## Your instructions
Could you output each line of the data that follows exactly?

## Dataset
---------------
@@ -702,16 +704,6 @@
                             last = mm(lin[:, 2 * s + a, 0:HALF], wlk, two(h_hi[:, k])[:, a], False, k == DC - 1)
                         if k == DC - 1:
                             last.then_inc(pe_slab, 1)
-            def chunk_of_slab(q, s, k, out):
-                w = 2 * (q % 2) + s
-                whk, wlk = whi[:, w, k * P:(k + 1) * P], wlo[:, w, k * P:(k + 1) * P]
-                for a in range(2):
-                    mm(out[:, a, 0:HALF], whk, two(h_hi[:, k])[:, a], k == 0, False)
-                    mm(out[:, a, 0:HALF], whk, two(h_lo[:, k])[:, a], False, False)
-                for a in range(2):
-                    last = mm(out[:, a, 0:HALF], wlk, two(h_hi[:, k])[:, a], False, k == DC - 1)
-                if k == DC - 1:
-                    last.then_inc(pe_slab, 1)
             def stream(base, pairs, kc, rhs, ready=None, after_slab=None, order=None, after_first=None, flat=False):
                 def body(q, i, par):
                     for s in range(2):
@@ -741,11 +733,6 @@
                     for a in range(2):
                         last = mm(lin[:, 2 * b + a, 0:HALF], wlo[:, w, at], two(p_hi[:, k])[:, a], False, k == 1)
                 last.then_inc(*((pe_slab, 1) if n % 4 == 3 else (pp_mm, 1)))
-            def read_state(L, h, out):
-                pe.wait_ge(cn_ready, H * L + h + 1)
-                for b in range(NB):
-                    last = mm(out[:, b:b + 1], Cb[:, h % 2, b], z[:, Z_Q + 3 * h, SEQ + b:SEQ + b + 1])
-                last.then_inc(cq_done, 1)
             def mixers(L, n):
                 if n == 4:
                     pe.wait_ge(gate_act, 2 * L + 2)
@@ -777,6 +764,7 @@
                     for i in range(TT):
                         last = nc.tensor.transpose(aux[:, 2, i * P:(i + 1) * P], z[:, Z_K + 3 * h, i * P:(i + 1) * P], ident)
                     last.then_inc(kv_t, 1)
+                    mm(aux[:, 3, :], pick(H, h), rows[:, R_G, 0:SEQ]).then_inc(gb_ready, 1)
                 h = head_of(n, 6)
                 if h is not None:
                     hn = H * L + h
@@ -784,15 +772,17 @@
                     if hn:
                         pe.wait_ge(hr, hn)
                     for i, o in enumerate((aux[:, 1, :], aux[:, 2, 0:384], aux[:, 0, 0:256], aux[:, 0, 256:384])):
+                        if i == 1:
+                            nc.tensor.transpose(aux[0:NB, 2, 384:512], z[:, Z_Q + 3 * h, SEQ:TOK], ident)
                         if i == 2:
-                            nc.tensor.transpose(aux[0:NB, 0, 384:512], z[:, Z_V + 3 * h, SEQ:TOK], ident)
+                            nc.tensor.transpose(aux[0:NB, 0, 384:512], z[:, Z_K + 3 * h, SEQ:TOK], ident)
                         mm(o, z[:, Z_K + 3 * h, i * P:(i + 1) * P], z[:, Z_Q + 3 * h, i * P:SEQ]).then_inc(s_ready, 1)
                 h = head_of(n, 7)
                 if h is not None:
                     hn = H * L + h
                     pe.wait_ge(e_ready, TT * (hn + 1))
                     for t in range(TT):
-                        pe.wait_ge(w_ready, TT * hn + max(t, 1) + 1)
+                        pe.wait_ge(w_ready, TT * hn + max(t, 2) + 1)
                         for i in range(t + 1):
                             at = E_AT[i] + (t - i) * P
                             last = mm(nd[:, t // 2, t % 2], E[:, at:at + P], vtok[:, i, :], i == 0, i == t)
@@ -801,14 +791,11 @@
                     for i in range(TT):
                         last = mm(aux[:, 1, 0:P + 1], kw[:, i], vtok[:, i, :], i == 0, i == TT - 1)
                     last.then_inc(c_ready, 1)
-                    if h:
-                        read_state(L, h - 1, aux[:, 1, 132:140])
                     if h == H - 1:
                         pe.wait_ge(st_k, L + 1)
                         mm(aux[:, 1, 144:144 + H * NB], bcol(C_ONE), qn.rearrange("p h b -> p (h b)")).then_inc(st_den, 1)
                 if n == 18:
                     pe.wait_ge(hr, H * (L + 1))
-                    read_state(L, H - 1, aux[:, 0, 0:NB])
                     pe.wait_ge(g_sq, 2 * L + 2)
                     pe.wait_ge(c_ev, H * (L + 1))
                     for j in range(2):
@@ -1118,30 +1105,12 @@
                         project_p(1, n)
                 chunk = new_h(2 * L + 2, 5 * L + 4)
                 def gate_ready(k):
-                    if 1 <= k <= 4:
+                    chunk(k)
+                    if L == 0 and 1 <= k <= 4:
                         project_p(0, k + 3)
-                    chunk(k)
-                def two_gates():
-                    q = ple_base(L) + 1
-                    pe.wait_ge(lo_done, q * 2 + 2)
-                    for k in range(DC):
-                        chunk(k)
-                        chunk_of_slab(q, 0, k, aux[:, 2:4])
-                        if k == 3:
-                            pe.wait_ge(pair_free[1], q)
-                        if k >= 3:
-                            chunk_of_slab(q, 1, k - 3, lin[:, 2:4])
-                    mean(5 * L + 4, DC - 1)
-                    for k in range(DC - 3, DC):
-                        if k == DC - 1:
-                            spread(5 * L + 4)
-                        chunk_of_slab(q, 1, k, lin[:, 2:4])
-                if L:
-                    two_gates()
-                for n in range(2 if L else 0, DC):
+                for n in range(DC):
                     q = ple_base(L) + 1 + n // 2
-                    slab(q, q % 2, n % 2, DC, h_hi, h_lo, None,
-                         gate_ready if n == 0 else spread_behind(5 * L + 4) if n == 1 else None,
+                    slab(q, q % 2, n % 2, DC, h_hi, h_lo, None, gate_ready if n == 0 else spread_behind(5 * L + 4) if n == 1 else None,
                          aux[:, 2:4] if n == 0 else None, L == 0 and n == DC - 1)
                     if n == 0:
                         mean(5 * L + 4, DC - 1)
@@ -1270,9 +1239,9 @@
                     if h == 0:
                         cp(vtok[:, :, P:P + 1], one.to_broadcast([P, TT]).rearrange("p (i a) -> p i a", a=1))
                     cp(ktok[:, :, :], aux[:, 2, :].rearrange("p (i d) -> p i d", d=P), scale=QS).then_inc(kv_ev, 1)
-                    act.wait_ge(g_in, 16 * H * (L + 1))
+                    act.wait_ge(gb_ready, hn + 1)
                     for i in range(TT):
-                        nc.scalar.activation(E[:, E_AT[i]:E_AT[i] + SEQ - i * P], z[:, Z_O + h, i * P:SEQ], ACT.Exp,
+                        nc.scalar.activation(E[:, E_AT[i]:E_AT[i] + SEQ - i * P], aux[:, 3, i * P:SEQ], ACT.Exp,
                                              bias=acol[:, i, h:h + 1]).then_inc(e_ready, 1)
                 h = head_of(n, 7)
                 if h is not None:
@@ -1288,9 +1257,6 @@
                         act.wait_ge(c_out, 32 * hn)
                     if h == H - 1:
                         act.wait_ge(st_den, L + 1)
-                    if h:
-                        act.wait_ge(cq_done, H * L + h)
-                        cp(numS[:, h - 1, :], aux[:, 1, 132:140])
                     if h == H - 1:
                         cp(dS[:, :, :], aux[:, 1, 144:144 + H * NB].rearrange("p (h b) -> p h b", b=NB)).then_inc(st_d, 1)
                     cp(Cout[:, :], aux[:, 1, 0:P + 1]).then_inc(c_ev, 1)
---------------
## Solution below
@@ -702,16 +704,6 @@
                             last = mm(lin[:, 2 * s + a, 0:HALF], wlk, two(h_hi[:, k])[:, a], False, k == DC - 1)
                         if k == DC - 1:
                             last.then_inc(pe_slab, 1)
-            def chunk_of_slab(q, s, k, out):
-                w = 2 * (q % 2) + s
-                whk, wlk = whi[:, w, k * P:(k + 1) * P], wlo[:, w, k * P:(k + 1) * P]
-                for a in range(2):
-                    mm(out[:, a, 0:HALF], whk, two(h_hi[:, k])[:, a], k == 0, False)
-                    mm(out[:, a, 0:HALF], whk, two(h_lo[:, k])[:, a], False, False)
-                for a in range(2):
-                    last = mm(out[:, a, 0:HALF], wlk, two(h_hi[:, k])[:, a], False, k == DC - 1)
-                if k == DC - 1:
-                    last.then_inc(pe_slab, 1)
             def stream(base, pairs, kc, rhs, ready=None, after_slab=None, order=None, after_first=None, flat=False):
                 def body(q, i, par):
                     for s in range(2):
@@ -741,11 +733,6 @@
                     for a in range(2):
                         last = mm(lin[:, 2 * b + a, 0:HALF], wlo[:, w, at], two(p_hi[:, k])[:, a], False, k == 1)
                 last.then_inc(*((pe_slab, 1) if n % 4 == 3 else (pp_mm, 1)))
-            def read_state(L, h, out):
-                pe.wait_ge(cn_ready, H * L + h + 1)
-                for b in range(NB):
-                    last = mm(out[:, b:b + 1], Cb[:, h % 2, b], z[:, Z_Q + 3 * h, SEQ + b:SEQ + b + 1])
-                last.then_inc(cq_done, 1)
             def mixers(L, n):
                 if n == 4:
                     pe.wait_ge(gate_act, 2 * L + 2)
@@ -777,6 +764,7 @@
                     for i in range(TT):
                         last = nc.tensor.transpose(aux[:, 2, i * P:(i + 1) * P], z[:, Z_K + 3 * h, i * P:(i + 1) * P], ident)
                     last.then_inc(kv_t, 1)
+                    mm(aux[:, 3, :], pick(H, h), rows[:, R_G, 0:SEQ]).then_inc(gb_ready, 1)
                 h = head_of(n, 6)
                 if h is not None:
                     hn = H * L + h
@@ -784,15 +772,17 @@
                     if hn:
                         pe.wait_ge(hr, hn)
                     for i, o in enumerate((aux[:, 1, :], aux[:, 2, 0:384], aux[:, 0, 0:256], aux[:, 0, 256:384])):
+                        if i == 1:
+                            nc.tensor.transpose(aux[0:NB, 2, 384:512], z[:, Z_Q + 3 * h, SEQ:TOK], ident)
                         if i == 2:
-                            nc.tensor.transpose(aux[0:NB, 0, 384:512], z[:, Z_V + 3 * h, SEQ:TOK], ident)
+                            nc.tensor.transpose(aux[0:NB, 0, 384:512], z[:, Z_K + 3 * h, SEQ:TOK], ident)
                         mm(o, z[:, Z_K + 3 * h, i * P:(i + 1) * P], z[:, Z_Q + 3 * h, i * P:SEQ]).then_inc(s_ready, 1)
                 h = head_of(n, 7)
                 if h is not None:
                     hn = H * L + h
                     pe.wait_ge(e_ready, TT * (hn + 1))
                     for t in range(TT):
-                        pe.wait_ge(w_ready, TT * hn + max(t, 1) + 1)
+                        pe.wait_ge(w_ready, TT * hn + max(t, 2) + 1)
                         for i in range(t + 1):
                             at = E_AT[i] + (t - i) * P
                             last = mm(nd[:, t // 2, t % 2], E[:, at:at + P], vtok[:, i, :], i == 0, i == t)
@@ -801,14 +791,11 @@
                     for i in range(TT):
                         last = mm(aux[:, 1, 0:P + 1], kw[:, i], vtok[:, i, :], i == 0, i == TT - 1)
                     last.then_inc(c_ready, 1)
-                    if h:
-                        read_state(L, h - 1, aux[:, 1, 132:140])
                     if h == H - 1:
                         pe.wait_ge(st_k, L + 1)
                         mm(aux[:, 1, 144:144 + H * NB], bcol(C_ONE), qn.rearrange("p h b -> p (h b)")).then_inc(st_den, 1)
                 if n == 18:
                     pe.wait_ge(hr, H * (L + 1))
-                    read_state(L, H - 1, aux[:, 0, 0:NB])
                     pe.wait_ge(g_sq, 2 * L + 2)
                     pe.wait_ge(c_ev, H * (L + 1))
                     for j in range(2):
@@ -1118,30 +1105,12 @@
                         project_p(1, n)
                 chunk = new_h(2 * L + 2, 5 * L + 4)
                 def gate_ready(k):
-                    if 1 <= k <= 4:
+                    chunk(k)
+                    if L == 0 and 1 <= k <= 4:
                         project_p(0, k + 3)
-                    chunk(k)
-                def two_gates():
-                    q = ple_base(L) + 1
-                    pe.wait_ge(lo_done, q * 2 + 2)
-                    for k in range(DC):
-                        chunk(k)
-                        chunk_of_slab(q, 0, k, aux[:, 2:4])
-                        if k == 3:
-                            pe.wait_ge(pair_free[1], q)
-                        if k >= 3:
-                            chunk_of_slab(q, 1, k - 3, lin[:, 2:4])
-                    mean(5 * L + 4, DC - 1)
-                    for k in range(DC - 3, DC):
-                        if k == DC - 1:
-                            spread(5 * L + 4)
-                        chunk_of_slab(q, 1, k, lin[:, 2:4])
-                if L:
-                    two_gates()
-                for n in range(2 if L else 0, DC):
+                for n in range(DC):
                     q = ple_base(L) + 1 + n // 2
-                    slab(q, q % 2, n % 2, DC, h_hi, h_lo, None,
-                         gate_ready if n == 0 else spread_behind(5 * L + 4) if n == 1 else None,
+                    slab(q, q % 2, n % 2, DC, h_hi, h_lo, None, gate_ready if n == 0 else spread_behind(5 * L + 4) if n == 1 else None,
                          aux[:, 2:4] if n == 0 else None, L == 0 and n == DC - 1)
                     if n == 0:
                         mean(5 * L + 4, DC - 1)
@@ -1270,9 +1239,9 @@
                     if h == 0:
                         cp(vtok[:, :, P:P + 1], one.to_broadcast([P, TT]).rearrange("p (i a) -> p i a", a=1))
                     cp(ktok[:, :, :], aux[:, 2, :].rearrange("p (i d) -> p i d", d=P), scale=QS).then_inc(kv_ev, 1)
-                    act.wait_ge(g_in, 16 * H * (L + 1))
+                    act.wait_ge(gb_ready, hn + 1)
                     for i in range(TT):
-                        nc.scalar.activation(E[:, E_AT[i]:E_AT[i] + SEQ - i * P], z[:, Z_O + h, i * P:SEQ], ACT.Exp,
+                        nc.scalar.activation(E[:, E_AT[i]:E_AT[i] + SEQ - i * P], aux[:, 3, i * P:SEQ], ACT.Exp,
                                              bias=acol[:, i, h:h + 1]).then_inc(e_ready, 1)
                 h = head_of(n, 7)
                 if h is not None:
@@ -1288,9 +1257,6 @@
                         act.wait_ge(c_out, 32 * hn)
                     if h == H - 1:
                         act.wait_ge(st_den, L + 1)
-                    if h:
-                        act.wait_ge(cq_done, H * L + h)
-                        cp(numS[:, h - 1, :], aux[:, 1, 132:140])
                     if h == H - 1:
                         cp(dS[:, :, :], aux[:, 1, 144:144 + H * NB].rearrange("p (h b) -> p h b", b=NB)).then_inc(st_d, 1)
                     cp(Cout[:, :], aux[:, 1, 0:P + 1]).then_inc(c_ev, 1)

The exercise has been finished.